After finding the line containing "pieces[2 * i + k // 4])" below, please output that line and each following one through the line containing "The easiest place", exactly as written.
*** Opening of Provided records ***
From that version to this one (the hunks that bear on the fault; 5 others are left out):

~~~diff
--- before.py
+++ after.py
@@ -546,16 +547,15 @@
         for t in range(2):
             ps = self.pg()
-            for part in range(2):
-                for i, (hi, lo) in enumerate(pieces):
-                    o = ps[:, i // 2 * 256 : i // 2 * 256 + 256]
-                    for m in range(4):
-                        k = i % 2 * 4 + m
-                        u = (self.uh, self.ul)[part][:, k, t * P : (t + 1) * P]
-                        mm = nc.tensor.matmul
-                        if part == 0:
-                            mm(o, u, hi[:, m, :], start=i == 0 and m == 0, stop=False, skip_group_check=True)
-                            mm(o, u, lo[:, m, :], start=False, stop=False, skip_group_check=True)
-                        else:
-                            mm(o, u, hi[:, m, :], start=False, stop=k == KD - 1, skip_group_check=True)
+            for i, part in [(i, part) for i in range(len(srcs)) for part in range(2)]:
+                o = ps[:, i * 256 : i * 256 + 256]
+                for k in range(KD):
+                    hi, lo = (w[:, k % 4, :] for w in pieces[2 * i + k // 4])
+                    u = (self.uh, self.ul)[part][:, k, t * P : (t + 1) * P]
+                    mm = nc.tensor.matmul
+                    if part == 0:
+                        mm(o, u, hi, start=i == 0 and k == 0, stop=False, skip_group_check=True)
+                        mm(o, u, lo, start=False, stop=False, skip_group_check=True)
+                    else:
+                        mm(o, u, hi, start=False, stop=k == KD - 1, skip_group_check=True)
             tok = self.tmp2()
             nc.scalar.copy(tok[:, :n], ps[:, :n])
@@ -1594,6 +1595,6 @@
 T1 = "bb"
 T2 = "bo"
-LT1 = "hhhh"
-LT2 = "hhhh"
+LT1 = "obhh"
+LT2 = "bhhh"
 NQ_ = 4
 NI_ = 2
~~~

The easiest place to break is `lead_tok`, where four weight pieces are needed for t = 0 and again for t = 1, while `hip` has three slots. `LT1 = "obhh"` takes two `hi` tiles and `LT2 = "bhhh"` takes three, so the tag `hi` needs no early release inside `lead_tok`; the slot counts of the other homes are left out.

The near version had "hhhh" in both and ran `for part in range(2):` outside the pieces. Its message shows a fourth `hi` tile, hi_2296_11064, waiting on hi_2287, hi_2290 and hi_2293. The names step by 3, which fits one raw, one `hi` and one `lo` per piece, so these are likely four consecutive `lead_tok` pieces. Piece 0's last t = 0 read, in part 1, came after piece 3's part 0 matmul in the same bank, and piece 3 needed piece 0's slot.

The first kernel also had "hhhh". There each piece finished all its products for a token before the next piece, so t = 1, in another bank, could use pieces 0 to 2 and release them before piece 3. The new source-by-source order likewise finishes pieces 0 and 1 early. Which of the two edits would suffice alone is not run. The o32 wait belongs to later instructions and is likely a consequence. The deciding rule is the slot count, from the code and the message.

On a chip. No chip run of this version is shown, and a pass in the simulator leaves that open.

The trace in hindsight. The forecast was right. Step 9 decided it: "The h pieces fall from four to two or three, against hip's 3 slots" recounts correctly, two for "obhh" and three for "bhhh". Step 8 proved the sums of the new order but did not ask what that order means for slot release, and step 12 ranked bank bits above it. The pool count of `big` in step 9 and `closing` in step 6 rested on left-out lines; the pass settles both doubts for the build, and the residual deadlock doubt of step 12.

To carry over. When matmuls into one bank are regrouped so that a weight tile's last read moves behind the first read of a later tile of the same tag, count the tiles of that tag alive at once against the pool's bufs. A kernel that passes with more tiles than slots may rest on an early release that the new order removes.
*** Close of Provided records ***
* _Answer area_:
+                    hi, lo = (w[:, k % 4, :] for w in pieces[2 * i + k // 4])
+                    u = (self.uh, self.ul)[part][:, k, t * P : (t + 1) * P]
+                    mm = nc.tensor.matmul
+                    if part == 0:
+                        mm(o, u, hi, start=i == 0 and k == 0, stop=False, skip_group_check=True)
+                        mm(o, u, lo, start=False, stop=False, skip_group_check=True)
+                    else:
+                        mm(o, u, hi, start=False, stop=k == KD - 1, skip_group_check=True)
             tok = self.tmp2()
             nc.scalar.copy(tok[:, :n], ps[:, :n])
@@ -1594,6 +1595,6 @@
 T1 = "bb"
 T2 = "bo"
-LT1 = "hhhh"
-LT2 = "hhhh"
+LT1 = "obhh"
+LT2 = "bhhh"
 NQ_ = 4
 NI_ = 2
~~~

The easiest place to break is `lead_tok`, where four weight pieces are needed for t = 0 and again for t = 1, while `hip` has three slots. `LT1 = "obhh"` takes two `hi` tiles and `LT2 = "bhhh"` takes three, so the tag `hi` needs no early release inside `lead_tok`; the slot counts of the other homes are left out.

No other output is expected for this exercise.